▶ _TASK ITEM_
Look below for the line holding "gains two pairs" and the line holding "- Overflow runs". Transcribe exactly those lines and all lines between them, nothing more.

□ □ □

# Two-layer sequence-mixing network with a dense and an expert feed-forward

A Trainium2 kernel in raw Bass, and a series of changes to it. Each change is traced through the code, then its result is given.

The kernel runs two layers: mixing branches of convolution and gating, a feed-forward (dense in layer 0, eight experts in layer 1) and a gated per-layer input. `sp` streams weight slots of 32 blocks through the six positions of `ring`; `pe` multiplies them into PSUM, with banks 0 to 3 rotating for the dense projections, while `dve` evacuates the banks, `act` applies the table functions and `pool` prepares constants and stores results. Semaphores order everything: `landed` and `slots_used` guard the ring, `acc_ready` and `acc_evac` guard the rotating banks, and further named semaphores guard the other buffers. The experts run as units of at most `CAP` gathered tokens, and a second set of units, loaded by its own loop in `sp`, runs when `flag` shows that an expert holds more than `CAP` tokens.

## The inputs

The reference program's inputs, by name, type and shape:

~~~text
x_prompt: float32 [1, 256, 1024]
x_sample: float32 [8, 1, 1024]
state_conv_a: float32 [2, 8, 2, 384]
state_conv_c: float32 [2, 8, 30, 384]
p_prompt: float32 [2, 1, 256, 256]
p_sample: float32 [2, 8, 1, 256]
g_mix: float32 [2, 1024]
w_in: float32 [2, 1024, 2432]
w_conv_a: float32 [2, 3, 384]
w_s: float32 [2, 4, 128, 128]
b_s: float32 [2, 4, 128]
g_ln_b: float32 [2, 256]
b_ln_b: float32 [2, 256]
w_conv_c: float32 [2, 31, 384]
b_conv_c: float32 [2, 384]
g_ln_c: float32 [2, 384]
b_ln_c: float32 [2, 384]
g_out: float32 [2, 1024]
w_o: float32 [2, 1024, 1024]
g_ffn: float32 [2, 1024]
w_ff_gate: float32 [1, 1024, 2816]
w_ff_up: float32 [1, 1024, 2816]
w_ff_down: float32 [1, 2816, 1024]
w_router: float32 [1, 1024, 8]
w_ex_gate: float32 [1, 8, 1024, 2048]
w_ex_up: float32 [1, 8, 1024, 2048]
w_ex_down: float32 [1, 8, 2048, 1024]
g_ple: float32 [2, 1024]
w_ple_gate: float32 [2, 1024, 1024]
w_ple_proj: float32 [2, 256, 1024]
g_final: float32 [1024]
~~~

□ □ □

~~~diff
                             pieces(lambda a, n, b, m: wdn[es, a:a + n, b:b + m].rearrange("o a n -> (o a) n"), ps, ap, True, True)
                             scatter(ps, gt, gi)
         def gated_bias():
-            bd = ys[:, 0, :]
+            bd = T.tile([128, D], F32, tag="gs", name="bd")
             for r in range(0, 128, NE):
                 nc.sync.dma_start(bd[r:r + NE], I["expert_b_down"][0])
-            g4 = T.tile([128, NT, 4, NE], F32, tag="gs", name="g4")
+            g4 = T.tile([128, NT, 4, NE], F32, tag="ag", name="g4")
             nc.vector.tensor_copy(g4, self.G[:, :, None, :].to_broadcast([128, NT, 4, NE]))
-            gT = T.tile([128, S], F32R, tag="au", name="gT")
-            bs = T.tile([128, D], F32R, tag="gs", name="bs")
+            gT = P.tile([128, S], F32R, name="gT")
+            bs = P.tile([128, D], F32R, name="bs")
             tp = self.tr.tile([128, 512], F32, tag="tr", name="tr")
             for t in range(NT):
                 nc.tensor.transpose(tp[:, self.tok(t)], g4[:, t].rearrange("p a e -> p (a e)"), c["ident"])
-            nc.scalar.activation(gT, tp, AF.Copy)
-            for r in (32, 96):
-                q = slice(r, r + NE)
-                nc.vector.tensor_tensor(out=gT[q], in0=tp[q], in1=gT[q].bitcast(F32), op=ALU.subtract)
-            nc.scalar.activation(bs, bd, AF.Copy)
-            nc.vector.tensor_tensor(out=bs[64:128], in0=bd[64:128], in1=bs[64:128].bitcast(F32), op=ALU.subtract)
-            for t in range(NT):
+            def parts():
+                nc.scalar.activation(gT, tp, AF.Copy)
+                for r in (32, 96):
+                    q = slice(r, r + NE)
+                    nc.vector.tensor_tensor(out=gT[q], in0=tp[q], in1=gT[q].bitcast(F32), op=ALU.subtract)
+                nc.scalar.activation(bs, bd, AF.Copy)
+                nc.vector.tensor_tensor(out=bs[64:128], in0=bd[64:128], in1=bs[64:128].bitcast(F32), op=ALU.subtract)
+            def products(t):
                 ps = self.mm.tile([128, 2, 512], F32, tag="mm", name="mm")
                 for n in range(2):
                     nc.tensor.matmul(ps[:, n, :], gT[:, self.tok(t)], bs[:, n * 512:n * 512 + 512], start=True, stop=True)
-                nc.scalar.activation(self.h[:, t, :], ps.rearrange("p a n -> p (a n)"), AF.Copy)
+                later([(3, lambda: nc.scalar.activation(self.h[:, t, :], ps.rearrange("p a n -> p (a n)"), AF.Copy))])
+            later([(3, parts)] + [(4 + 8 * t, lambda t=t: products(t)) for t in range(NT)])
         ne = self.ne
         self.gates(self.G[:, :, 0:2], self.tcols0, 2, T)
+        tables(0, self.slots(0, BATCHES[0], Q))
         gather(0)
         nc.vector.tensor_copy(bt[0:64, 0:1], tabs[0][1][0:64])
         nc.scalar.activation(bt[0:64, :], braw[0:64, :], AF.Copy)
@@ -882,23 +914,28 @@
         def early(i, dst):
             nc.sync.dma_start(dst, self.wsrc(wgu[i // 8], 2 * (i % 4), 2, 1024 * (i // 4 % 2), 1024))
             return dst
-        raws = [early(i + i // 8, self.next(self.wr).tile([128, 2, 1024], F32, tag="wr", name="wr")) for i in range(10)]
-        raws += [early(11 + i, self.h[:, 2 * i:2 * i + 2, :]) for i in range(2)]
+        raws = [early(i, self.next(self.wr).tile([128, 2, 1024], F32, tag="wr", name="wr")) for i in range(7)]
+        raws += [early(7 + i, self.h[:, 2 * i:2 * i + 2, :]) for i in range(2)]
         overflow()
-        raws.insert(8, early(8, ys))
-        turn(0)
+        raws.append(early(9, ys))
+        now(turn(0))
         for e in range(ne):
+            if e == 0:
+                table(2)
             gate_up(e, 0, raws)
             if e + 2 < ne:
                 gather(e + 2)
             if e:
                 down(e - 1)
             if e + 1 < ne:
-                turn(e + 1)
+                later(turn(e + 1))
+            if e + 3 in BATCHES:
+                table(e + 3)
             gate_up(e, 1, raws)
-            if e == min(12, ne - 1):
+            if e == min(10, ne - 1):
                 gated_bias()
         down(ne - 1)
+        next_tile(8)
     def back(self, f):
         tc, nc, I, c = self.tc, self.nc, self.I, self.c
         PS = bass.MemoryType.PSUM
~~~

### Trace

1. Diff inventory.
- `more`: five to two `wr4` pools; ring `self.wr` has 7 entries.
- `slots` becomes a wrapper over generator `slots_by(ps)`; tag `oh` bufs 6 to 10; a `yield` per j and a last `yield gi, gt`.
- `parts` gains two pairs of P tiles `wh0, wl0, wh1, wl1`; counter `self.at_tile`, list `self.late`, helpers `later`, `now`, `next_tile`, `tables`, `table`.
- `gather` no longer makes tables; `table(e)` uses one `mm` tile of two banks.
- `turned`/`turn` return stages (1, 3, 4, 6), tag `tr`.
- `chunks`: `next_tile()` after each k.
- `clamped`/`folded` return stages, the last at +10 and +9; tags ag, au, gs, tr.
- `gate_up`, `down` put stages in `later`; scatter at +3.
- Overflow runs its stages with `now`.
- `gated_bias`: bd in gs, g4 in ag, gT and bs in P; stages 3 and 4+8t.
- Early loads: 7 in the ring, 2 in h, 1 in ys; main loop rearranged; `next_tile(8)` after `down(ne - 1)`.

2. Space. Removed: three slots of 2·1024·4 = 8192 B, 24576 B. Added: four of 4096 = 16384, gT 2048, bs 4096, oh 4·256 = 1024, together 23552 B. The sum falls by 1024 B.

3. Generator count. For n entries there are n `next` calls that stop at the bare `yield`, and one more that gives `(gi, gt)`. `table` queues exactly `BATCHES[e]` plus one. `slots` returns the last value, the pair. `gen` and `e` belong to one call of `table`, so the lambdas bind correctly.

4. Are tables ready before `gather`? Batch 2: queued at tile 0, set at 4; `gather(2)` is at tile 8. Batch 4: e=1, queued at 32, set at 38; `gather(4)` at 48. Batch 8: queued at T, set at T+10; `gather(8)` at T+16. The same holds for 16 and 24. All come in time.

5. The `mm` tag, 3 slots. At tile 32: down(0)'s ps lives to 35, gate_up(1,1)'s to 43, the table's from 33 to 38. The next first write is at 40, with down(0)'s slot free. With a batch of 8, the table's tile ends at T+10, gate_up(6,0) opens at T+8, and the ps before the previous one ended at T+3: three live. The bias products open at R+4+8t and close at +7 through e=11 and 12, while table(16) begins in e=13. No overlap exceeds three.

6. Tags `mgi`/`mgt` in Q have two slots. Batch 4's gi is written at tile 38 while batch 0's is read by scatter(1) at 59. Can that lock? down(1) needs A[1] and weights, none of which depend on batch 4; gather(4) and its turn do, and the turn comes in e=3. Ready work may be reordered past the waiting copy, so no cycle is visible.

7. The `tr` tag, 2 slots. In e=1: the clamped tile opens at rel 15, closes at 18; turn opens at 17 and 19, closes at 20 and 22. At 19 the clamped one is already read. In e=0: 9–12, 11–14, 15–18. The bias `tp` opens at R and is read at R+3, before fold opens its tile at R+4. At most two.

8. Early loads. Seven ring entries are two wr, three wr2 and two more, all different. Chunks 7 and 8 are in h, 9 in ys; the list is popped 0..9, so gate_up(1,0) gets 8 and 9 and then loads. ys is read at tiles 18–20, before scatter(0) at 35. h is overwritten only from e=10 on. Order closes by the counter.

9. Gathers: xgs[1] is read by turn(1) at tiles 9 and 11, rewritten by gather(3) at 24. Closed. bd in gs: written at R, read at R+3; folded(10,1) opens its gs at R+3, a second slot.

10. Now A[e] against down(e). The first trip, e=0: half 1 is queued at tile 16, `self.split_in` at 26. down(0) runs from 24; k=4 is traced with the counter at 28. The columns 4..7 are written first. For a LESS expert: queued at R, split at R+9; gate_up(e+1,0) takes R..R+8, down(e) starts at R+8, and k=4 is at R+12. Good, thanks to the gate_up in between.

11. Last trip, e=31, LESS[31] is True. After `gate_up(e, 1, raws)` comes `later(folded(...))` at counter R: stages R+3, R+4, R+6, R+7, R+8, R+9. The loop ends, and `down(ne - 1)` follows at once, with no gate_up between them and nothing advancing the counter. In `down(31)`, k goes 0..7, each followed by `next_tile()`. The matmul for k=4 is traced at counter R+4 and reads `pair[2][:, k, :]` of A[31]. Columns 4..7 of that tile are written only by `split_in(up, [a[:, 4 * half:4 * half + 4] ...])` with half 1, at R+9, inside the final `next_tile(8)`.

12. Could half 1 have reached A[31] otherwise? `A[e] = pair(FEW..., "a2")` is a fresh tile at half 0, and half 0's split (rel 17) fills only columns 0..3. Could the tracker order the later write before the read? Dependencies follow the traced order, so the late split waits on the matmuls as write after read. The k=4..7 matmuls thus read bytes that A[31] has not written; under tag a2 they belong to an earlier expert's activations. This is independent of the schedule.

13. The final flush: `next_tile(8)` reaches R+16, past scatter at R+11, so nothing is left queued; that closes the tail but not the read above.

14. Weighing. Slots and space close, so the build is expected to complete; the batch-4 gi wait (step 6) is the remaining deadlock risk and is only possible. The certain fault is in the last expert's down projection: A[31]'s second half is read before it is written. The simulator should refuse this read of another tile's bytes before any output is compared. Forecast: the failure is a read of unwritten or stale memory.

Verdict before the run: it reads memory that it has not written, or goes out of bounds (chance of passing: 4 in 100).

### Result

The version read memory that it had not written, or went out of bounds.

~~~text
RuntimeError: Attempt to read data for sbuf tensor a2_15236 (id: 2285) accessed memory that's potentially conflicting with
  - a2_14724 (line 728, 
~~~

□ □ □

▶ _SOLUTION BELOW_
- `parts` gains two pairs of P tiles `wh0, wl0, wh1, wl1`; counter `self.at_tile`, list `self.late`, helpers `later`, `now`, `next_tile`, `tables`, `table`.
- `gather` no longer makes tables; `table(e)` uses one `mm` tile of two banks.
- `turned`/`turn` return stages (1, 3, 4, 6), tag `tr`.
- `chunks`: `next_tile()` after each k.
- `clamped`/`folded` return stages, the last at +10 and +9; tags ag, au, gs, tr.
- `gate_up`, `down` put stages in `later`; scatter at +3.
- Overflow runs its stages with `now`.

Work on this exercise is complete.